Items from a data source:
+ + + + +

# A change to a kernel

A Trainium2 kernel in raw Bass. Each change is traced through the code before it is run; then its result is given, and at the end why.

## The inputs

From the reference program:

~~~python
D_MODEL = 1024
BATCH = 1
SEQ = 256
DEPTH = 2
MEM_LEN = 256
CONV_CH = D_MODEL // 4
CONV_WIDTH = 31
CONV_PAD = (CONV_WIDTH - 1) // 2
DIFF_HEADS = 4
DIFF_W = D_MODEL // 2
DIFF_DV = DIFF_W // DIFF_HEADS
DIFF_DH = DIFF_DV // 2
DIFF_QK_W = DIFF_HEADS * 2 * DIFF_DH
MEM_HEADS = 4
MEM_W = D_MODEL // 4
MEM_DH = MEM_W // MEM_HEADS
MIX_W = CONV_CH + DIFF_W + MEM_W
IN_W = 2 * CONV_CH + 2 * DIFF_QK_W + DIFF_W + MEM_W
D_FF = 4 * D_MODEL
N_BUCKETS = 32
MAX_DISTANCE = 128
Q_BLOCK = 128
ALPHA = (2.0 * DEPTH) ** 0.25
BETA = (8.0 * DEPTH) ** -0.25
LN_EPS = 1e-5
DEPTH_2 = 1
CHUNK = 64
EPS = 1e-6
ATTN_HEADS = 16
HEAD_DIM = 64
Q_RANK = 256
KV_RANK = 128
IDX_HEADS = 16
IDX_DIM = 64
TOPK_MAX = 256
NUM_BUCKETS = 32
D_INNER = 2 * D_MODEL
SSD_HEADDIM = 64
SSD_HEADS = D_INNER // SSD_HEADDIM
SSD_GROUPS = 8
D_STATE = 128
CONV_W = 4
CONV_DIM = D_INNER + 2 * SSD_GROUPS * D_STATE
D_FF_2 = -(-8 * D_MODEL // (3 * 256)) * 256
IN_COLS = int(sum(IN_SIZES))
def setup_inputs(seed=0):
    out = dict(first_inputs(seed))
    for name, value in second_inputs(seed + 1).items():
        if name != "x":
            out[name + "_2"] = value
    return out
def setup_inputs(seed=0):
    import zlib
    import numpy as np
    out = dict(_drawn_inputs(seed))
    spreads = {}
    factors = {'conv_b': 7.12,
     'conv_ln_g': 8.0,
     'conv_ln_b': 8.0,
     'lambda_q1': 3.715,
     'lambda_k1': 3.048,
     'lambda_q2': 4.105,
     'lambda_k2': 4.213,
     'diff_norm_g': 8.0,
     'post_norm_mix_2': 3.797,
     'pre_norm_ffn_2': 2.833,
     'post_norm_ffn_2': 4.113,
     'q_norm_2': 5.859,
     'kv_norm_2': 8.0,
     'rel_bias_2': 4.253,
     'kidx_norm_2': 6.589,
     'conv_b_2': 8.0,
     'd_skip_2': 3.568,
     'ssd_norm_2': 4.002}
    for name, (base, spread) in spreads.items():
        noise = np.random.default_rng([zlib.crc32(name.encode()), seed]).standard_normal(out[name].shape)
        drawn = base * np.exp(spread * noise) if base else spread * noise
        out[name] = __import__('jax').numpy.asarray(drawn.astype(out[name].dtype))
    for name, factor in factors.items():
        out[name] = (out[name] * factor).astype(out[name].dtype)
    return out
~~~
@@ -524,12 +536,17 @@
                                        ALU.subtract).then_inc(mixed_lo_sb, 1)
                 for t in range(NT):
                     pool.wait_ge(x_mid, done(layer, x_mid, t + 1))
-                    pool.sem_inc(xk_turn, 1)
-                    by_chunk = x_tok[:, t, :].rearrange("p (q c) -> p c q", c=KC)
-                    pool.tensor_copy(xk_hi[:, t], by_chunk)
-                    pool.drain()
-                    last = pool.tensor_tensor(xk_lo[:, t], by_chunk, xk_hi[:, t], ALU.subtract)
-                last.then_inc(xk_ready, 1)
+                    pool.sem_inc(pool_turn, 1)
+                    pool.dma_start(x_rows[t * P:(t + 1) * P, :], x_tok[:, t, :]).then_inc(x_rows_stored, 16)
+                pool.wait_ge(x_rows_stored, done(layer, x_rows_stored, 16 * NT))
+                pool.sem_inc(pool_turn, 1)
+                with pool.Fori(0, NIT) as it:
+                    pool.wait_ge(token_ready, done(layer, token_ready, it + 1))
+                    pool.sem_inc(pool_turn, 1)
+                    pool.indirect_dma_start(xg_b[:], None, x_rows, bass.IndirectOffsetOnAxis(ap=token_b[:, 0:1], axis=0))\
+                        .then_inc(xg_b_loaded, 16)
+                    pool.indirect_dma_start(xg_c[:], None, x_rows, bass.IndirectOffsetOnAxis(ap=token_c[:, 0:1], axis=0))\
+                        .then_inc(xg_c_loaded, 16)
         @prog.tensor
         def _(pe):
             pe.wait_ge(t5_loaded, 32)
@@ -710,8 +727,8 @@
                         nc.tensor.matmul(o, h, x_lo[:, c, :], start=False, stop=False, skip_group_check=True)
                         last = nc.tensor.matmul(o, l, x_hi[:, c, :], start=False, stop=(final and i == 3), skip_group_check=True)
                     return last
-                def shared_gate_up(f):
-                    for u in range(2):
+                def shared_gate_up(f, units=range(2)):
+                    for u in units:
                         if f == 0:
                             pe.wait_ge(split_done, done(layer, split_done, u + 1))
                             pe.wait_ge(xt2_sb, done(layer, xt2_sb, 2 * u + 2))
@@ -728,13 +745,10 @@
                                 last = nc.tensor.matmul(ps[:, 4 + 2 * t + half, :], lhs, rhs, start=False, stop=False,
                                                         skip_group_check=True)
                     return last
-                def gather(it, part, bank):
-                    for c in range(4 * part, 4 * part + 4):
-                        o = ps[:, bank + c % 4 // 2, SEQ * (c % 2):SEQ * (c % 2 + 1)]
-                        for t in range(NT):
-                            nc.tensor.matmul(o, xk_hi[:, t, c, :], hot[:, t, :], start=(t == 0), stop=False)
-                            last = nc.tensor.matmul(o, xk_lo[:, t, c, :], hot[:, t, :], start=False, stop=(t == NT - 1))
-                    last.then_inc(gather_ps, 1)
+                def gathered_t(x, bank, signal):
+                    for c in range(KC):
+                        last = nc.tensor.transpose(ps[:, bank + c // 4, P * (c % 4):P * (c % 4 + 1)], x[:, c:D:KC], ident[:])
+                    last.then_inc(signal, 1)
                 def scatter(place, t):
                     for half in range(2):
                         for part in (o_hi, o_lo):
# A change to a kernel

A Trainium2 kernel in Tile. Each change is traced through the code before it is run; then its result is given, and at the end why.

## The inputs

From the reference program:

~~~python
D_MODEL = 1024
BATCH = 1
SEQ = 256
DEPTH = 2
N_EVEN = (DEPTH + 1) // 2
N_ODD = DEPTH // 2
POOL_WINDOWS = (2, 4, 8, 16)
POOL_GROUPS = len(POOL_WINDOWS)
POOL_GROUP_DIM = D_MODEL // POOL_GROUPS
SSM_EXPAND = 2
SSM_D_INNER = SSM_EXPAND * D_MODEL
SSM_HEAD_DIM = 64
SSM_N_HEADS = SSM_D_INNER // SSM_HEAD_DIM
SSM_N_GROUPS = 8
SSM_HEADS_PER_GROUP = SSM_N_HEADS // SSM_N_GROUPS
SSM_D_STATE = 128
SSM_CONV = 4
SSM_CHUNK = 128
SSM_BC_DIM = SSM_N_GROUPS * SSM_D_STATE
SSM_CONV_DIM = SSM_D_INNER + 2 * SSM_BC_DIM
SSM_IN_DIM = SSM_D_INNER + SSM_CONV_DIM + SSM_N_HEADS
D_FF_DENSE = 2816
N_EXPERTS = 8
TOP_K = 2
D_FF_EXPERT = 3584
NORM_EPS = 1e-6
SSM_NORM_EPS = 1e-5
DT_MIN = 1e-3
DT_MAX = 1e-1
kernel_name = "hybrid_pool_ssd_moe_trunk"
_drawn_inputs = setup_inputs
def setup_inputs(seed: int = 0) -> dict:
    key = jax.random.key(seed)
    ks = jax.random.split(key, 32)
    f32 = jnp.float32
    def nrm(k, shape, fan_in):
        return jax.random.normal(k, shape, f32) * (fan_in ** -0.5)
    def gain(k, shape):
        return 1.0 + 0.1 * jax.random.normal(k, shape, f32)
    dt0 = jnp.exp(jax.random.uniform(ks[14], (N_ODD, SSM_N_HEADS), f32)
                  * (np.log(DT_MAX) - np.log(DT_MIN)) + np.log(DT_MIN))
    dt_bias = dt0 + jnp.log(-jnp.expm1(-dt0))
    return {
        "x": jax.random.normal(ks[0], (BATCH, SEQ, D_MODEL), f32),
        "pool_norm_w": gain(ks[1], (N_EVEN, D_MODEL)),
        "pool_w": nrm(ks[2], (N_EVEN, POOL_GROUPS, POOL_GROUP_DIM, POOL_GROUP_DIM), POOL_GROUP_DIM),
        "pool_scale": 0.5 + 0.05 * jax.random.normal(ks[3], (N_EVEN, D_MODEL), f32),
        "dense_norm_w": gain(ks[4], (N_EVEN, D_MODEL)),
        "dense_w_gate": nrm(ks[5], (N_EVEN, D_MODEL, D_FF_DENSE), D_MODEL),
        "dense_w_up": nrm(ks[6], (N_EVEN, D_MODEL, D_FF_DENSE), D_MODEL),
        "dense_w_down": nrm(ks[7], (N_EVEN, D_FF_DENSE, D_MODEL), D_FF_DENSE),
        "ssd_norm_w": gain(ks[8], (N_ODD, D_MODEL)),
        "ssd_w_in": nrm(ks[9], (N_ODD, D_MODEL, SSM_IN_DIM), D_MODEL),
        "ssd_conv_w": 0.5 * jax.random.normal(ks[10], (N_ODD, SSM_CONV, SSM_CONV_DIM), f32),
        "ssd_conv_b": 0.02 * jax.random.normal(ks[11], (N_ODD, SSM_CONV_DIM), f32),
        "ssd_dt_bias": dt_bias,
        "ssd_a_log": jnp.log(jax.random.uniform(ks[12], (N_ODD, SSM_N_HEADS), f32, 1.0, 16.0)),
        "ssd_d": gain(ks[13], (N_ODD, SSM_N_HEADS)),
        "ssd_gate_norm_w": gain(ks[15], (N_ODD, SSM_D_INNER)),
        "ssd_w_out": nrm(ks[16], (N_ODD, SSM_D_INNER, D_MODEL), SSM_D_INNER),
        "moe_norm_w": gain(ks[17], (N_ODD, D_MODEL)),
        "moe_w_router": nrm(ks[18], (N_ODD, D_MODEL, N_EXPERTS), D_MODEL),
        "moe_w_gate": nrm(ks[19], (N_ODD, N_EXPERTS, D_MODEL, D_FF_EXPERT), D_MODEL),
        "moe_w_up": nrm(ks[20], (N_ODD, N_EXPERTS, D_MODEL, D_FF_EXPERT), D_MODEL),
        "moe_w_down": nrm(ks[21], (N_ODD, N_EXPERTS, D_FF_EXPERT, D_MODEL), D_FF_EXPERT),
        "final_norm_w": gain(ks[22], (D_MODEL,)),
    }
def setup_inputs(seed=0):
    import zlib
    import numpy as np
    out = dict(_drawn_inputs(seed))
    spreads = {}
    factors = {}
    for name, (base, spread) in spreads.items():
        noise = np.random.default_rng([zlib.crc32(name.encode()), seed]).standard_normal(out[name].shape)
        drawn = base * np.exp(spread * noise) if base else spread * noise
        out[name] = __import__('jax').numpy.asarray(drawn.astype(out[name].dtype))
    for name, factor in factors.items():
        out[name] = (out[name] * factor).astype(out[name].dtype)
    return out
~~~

+ + + + +

■ AIM OF THE TASK ■
Above are the records; repeat exactly the lines from the one holding "SSM_BC_DIM = SSM_N_GROUPS * SSM_D_STATE" down to the one holding "def setup_inputs(seed: int", end lines included.

■ RESPONSE BOX ■
SSM_BC_DIM = SSM_N_GROUPS * SSM_D_STATE
SSM_CONV_DIM = SSM_D_INNER + 2 * SSM_BC_DIM
SSM_IN_DIM = SSM_D_INNER + SSM_CONV_DIM + SSM_N_HEADS
D_FF_DENSE = 2816
N_EXPERTS = 8
TOP_K = 2
D_FF_EXPERT = 3584
NORM_EPS = 1e-6
SSM_NORM_EPS = 1e-5
DT_MIN = 1e-3
DT_MAX = 1e-1
kernel_name = "hybrid_pool_ssd_moe_trunk"
_drawn_inputs = setup_inputs
def setup_inputs(seed: int = 0) -> dict:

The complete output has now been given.